-- Opening Marker --

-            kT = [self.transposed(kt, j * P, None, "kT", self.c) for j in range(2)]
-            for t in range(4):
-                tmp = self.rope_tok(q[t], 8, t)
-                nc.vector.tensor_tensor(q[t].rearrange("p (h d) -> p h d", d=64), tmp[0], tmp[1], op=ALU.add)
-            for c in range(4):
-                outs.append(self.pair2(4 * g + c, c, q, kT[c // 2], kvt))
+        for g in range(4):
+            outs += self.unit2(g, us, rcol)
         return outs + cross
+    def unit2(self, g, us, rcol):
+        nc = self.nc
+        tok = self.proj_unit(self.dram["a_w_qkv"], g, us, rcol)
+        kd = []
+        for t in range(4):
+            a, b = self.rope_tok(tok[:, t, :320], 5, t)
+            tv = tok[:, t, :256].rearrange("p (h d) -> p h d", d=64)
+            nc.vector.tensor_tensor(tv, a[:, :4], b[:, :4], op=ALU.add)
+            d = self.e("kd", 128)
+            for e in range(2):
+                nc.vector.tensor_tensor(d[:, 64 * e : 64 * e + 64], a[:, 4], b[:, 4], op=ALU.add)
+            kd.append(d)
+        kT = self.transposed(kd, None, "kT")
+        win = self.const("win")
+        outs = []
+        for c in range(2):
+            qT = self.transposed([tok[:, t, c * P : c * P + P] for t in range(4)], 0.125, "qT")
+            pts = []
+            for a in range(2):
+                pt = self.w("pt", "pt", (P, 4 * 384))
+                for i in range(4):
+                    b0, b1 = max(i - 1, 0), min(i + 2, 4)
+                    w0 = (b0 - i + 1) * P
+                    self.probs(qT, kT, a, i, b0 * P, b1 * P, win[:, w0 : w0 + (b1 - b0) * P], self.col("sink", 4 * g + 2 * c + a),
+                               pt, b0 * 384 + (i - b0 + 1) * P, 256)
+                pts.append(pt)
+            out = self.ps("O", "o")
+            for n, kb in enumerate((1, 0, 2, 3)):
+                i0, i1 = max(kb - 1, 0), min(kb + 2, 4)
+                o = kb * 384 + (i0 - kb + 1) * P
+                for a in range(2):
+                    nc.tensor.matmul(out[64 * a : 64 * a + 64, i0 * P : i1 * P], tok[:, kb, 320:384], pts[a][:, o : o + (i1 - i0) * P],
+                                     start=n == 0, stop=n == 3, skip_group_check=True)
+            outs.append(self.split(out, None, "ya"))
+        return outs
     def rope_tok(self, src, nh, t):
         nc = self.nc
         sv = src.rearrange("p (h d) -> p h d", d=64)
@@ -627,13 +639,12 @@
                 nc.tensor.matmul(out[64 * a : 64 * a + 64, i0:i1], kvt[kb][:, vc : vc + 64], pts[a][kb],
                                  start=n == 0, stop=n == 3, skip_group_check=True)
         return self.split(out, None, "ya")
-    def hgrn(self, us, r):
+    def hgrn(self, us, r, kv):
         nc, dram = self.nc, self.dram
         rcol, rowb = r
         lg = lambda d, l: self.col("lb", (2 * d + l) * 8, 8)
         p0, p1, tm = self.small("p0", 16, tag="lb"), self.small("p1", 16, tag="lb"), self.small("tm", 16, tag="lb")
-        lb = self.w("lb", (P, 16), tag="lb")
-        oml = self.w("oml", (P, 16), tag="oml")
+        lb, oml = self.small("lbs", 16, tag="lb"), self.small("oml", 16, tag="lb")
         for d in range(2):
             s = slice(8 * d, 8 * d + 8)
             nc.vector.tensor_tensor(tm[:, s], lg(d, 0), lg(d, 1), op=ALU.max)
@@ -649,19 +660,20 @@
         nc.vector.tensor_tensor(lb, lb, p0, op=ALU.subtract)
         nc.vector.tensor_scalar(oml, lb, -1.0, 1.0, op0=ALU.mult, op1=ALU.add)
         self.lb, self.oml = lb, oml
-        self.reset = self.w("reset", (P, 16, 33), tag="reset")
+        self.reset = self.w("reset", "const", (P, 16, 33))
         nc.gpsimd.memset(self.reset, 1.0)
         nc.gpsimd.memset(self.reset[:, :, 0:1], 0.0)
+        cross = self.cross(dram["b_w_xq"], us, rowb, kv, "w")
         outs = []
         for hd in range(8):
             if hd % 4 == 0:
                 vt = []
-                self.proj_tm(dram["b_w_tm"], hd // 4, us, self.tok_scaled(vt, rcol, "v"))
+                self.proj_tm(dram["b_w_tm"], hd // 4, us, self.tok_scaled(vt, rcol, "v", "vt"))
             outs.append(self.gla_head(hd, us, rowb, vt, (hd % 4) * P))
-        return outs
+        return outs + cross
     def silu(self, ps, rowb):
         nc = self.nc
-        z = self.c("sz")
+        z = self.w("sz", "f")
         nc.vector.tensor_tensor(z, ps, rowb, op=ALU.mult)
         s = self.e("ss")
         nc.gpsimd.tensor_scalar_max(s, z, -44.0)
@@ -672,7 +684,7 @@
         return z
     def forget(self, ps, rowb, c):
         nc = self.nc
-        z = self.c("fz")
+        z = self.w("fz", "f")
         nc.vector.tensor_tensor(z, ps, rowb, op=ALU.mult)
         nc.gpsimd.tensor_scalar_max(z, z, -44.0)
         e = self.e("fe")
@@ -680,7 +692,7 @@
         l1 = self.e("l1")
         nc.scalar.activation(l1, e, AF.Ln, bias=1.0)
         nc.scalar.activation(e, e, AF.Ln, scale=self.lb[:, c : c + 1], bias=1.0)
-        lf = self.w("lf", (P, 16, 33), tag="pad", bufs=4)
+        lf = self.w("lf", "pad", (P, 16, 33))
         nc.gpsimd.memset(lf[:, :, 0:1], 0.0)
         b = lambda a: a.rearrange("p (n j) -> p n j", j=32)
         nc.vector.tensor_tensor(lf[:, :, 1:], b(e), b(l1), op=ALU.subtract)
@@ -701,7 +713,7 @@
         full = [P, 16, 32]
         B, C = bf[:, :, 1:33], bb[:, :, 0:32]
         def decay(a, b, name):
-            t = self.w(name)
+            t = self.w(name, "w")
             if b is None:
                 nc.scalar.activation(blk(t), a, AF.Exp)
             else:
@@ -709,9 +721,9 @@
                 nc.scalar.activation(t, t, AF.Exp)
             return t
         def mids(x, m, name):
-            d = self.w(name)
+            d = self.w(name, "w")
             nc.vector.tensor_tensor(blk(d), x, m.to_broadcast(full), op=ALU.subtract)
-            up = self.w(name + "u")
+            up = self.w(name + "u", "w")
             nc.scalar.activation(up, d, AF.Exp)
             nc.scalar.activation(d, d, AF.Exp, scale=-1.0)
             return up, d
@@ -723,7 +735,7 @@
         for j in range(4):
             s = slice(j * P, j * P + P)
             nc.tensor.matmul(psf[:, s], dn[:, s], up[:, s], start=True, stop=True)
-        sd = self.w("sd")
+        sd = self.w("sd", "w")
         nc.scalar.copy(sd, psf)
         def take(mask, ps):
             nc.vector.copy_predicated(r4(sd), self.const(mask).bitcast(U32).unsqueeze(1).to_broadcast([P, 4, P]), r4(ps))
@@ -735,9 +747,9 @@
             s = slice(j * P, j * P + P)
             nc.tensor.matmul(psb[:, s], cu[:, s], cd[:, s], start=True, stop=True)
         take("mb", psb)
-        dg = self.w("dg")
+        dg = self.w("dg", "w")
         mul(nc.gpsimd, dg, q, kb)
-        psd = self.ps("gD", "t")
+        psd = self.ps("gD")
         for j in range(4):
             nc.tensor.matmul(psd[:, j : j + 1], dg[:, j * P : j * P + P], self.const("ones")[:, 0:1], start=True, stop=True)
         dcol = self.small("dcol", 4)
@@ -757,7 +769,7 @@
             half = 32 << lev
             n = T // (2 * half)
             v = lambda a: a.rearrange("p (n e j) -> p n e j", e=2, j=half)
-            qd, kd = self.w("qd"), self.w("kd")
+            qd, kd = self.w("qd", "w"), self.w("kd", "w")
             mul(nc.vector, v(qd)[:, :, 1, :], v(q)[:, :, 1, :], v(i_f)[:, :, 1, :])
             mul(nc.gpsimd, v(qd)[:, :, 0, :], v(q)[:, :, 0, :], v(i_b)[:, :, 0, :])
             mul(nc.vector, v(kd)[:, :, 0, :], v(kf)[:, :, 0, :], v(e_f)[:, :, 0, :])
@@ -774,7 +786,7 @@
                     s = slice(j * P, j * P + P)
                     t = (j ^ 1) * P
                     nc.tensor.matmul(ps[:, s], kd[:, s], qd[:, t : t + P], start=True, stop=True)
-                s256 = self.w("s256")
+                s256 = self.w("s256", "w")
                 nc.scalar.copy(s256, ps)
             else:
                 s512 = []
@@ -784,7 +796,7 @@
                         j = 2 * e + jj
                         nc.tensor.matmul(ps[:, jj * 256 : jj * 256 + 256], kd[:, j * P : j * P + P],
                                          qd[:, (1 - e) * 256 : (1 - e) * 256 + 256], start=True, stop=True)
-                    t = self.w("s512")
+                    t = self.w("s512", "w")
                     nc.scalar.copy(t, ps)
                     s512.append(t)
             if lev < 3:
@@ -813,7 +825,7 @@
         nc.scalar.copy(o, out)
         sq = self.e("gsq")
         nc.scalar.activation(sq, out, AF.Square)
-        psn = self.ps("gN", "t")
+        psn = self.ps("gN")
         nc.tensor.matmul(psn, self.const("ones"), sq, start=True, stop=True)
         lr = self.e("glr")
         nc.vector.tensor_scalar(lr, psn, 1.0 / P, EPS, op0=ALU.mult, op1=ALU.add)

-- Closing Marker --

Your assignment ->
Using the records above, restate word for word the lines from the one with "self.lb, self.oml = lb, oml" through the one with "nc.gpsimd.memset(self.reset[:, :, 0:1], 0.0)", both included.

Solution for this task ->
         self.lb, self.oml = lb, oml
-        self.reset = self.w("reset", (P, 16, 33), tag="reset")
+        self.reset = self.w("reset", "const", (P, 16, 33))
         nc.gpsimd.memset(self.reset, 1.0)
         nc.gpsimd.memset(self.reset[:, :, 0:1], 0.0)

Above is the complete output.